▸ **WHAT IS REQUIRED**
Copy out all the lines of the data that hold the word "gpsimd".

☆ ☆ ☆ ☆ ☆ ☆ ☆

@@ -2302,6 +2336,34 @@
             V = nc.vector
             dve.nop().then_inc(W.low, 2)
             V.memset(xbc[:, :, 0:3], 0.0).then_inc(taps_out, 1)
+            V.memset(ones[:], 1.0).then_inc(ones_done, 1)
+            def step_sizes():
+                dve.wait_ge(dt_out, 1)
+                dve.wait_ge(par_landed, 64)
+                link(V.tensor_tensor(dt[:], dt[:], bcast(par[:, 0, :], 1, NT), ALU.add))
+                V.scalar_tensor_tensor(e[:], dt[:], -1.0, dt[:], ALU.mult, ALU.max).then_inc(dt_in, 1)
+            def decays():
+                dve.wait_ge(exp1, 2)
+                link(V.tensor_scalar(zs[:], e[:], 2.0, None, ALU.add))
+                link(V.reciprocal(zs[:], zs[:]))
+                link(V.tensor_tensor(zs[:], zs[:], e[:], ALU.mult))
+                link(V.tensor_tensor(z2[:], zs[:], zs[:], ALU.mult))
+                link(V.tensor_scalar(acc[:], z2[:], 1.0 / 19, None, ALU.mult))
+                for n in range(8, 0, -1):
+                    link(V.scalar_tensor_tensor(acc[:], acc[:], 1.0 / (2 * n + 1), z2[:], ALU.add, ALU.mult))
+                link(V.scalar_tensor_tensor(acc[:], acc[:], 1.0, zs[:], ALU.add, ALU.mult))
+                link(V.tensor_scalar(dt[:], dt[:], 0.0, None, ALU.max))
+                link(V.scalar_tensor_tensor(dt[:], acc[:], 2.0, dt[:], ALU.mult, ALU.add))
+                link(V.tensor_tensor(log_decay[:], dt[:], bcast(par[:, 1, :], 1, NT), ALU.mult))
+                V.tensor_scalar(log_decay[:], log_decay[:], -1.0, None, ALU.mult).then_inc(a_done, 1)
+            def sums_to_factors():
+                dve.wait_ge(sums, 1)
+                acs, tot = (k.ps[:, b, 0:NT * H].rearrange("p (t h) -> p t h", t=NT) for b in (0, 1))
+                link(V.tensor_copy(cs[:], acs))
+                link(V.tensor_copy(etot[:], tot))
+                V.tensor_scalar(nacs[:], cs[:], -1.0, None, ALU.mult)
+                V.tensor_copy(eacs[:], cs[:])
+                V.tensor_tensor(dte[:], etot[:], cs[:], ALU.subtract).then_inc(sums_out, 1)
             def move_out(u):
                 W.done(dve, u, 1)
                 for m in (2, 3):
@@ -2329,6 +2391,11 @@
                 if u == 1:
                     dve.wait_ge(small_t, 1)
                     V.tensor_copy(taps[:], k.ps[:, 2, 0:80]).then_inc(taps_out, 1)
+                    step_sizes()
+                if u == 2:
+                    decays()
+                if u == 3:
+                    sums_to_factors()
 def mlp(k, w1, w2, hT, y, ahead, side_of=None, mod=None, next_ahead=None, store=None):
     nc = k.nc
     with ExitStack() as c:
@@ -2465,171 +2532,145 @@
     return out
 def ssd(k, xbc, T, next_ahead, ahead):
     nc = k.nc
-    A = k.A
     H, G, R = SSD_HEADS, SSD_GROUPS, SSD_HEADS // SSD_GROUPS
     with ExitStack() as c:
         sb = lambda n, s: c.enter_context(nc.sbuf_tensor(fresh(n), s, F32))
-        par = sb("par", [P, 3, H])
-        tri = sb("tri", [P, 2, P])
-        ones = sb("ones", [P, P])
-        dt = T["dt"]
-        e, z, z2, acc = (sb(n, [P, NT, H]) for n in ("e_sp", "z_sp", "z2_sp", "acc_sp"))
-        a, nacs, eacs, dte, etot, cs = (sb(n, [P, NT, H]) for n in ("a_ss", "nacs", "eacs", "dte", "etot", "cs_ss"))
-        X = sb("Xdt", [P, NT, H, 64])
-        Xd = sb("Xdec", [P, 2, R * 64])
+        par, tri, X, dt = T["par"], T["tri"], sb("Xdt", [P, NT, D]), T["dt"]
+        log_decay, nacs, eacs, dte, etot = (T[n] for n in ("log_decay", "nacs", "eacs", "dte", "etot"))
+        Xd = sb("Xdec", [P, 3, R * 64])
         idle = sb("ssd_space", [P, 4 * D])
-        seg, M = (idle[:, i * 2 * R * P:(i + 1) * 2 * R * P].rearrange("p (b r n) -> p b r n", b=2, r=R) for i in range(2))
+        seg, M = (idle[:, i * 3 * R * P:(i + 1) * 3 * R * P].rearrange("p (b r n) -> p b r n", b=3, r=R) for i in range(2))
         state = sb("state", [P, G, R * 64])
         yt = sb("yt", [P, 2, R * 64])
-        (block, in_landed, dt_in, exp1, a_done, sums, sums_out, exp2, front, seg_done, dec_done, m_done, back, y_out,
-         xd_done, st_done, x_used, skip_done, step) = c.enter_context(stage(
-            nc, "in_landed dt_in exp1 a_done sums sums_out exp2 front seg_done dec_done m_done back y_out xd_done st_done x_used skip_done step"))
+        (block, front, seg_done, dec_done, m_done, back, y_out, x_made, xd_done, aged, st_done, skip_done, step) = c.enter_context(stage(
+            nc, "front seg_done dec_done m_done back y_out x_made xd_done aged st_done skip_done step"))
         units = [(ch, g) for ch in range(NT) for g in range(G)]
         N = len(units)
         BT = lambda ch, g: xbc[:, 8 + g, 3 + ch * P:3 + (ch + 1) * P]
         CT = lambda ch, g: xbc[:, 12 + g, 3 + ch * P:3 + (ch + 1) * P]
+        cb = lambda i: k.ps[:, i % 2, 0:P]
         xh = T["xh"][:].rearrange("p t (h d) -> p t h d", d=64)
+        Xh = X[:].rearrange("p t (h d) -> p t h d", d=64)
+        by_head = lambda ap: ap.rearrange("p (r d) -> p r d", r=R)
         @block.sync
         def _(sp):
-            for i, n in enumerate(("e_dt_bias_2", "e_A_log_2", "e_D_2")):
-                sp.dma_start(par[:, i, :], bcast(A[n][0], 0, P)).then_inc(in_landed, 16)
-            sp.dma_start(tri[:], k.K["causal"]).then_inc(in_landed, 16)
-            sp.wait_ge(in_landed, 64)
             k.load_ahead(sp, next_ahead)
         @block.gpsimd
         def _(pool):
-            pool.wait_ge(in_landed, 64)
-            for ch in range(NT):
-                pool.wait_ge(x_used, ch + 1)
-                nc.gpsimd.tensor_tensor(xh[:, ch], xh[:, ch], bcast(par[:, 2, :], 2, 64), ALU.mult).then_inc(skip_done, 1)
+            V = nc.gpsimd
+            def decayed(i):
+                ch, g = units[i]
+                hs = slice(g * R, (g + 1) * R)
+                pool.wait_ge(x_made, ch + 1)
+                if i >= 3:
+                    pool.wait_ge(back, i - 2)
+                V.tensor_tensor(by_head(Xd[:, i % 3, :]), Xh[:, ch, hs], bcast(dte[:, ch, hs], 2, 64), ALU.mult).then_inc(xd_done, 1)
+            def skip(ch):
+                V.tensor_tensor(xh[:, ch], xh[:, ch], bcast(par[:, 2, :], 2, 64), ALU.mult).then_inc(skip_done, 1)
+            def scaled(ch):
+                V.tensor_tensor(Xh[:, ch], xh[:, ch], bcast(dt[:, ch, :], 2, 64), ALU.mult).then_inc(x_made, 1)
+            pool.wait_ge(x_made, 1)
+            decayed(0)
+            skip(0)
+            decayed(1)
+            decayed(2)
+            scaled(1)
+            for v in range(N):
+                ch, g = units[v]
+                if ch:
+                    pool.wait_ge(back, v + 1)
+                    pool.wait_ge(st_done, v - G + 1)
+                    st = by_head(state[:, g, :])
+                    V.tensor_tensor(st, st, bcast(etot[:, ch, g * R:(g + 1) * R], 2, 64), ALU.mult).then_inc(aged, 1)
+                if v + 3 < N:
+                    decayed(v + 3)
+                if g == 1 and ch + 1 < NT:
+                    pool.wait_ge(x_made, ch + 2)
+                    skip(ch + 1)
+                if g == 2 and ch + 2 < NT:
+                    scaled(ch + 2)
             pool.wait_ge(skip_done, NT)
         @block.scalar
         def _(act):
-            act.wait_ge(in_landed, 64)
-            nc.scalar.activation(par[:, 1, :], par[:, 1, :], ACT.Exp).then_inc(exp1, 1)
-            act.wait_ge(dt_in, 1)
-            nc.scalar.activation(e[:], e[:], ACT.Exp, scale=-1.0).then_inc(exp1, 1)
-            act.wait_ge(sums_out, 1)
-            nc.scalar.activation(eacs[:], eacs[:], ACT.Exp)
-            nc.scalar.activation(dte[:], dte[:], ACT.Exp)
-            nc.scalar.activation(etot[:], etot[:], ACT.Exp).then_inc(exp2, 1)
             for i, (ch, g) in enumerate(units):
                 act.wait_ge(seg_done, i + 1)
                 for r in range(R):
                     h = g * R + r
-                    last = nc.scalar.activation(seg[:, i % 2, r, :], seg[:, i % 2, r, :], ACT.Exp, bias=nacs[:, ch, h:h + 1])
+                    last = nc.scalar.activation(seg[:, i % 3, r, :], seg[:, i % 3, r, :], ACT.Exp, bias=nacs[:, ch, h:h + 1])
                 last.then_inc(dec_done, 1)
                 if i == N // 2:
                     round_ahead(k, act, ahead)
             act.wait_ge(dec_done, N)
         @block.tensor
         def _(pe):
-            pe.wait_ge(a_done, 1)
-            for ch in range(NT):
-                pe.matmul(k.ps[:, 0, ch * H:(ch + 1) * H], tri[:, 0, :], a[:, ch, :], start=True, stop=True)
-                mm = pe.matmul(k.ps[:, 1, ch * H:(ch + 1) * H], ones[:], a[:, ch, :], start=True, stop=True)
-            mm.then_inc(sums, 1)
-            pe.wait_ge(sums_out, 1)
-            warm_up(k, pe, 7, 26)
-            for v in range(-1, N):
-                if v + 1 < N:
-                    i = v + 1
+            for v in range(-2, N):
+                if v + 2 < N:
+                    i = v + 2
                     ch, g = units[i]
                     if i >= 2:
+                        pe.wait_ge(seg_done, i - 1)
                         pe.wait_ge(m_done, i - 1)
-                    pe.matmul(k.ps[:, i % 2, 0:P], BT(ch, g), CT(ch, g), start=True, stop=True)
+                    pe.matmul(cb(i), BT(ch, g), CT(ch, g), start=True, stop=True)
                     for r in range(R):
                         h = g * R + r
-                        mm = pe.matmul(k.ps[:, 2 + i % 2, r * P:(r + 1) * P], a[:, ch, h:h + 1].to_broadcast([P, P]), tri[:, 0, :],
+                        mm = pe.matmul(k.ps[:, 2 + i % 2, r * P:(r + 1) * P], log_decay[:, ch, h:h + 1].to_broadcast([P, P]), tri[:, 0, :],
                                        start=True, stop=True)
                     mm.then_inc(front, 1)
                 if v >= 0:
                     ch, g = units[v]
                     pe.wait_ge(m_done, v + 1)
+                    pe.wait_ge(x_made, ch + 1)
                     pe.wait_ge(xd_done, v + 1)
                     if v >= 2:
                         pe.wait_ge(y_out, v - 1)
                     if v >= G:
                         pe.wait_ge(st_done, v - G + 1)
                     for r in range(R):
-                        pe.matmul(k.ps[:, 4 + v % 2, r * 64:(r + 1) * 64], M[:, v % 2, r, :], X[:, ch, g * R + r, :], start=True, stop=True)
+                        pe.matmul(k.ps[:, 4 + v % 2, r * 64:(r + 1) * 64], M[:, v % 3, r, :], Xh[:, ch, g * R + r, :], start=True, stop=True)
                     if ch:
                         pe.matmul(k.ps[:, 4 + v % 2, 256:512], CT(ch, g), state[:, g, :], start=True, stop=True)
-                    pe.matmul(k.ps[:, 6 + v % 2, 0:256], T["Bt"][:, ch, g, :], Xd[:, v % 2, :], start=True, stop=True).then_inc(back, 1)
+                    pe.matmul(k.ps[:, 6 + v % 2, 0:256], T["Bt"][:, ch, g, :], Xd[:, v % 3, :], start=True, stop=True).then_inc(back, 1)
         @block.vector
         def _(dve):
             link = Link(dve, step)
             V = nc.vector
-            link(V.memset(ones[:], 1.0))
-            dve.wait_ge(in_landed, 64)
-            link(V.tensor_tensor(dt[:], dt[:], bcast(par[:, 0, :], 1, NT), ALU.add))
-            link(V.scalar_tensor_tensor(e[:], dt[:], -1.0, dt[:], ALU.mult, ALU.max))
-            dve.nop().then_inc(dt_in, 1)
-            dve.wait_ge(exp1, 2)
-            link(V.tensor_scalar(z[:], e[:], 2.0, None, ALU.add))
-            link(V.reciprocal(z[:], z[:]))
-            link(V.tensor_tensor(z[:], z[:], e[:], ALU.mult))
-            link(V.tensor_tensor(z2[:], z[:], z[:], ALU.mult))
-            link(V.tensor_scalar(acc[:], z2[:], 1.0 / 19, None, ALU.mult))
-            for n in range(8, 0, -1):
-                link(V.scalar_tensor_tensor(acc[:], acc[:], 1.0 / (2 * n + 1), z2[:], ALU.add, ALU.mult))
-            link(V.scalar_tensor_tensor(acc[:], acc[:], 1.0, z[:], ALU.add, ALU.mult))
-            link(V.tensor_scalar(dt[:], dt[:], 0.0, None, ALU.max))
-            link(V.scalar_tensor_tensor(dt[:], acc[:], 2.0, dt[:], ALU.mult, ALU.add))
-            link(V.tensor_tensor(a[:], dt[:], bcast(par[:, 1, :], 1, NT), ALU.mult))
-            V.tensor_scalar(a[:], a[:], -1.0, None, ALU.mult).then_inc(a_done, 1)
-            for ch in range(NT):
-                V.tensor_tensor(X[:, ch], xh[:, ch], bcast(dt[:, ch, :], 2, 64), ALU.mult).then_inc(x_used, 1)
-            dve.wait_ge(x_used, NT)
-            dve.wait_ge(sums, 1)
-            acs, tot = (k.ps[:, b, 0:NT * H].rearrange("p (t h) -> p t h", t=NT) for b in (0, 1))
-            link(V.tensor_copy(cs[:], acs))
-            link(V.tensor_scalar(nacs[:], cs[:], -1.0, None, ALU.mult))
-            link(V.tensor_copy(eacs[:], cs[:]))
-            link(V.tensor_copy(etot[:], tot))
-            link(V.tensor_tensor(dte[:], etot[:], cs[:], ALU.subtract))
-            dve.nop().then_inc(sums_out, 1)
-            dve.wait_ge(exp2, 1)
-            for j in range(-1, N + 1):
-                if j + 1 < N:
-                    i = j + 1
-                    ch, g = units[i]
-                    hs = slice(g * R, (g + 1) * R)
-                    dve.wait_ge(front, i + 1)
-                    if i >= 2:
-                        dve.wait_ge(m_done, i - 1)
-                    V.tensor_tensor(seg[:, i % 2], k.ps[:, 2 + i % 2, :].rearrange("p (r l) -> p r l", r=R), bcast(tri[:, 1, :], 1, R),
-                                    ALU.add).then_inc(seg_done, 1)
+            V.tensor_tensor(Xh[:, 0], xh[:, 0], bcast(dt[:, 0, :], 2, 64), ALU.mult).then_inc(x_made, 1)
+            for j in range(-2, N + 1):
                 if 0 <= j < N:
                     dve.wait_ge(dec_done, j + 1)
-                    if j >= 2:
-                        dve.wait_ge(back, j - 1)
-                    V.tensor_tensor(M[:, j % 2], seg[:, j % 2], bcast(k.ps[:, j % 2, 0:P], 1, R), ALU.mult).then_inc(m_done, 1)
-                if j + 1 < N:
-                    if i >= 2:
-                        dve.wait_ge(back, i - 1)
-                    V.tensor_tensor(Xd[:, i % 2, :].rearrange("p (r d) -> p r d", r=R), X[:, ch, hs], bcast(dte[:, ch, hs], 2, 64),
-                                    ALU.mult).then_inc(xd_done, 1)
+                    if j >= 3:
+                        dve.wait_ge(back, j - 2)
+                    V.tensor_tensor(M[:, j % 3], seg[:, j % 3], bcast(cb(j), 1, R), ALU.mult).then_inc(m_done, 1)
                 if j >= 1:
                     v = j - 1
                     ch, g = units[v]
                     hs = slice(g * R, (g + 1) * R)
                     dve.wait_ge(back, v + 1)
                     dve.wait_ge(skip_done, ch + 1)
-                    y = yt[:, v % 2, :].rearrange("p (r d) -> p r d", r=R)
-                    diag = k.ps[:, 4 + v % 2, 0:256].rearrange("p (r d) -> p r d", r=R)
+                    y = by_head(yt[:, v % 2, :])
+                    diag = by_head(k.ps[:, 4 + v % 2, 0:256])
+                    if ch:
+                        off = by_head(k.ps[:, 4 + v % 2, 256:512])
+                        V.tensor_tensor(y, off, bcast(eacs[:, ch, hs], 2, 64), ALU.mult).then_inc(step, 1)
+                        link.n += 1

☆ ☆ ☆ ☆ ☆ ☆ ☆

▸ **SOLUTION TO THE PROBLEM**
         @block.gpsimd
-                nc.gpsimd.tensor_tensor(xh[:, ch], xh[:, ch], bcast(par[:, 2, :], 2, 64), ALU.mult).then_inc(skip_done, 1)
+            V = nc.gpsimd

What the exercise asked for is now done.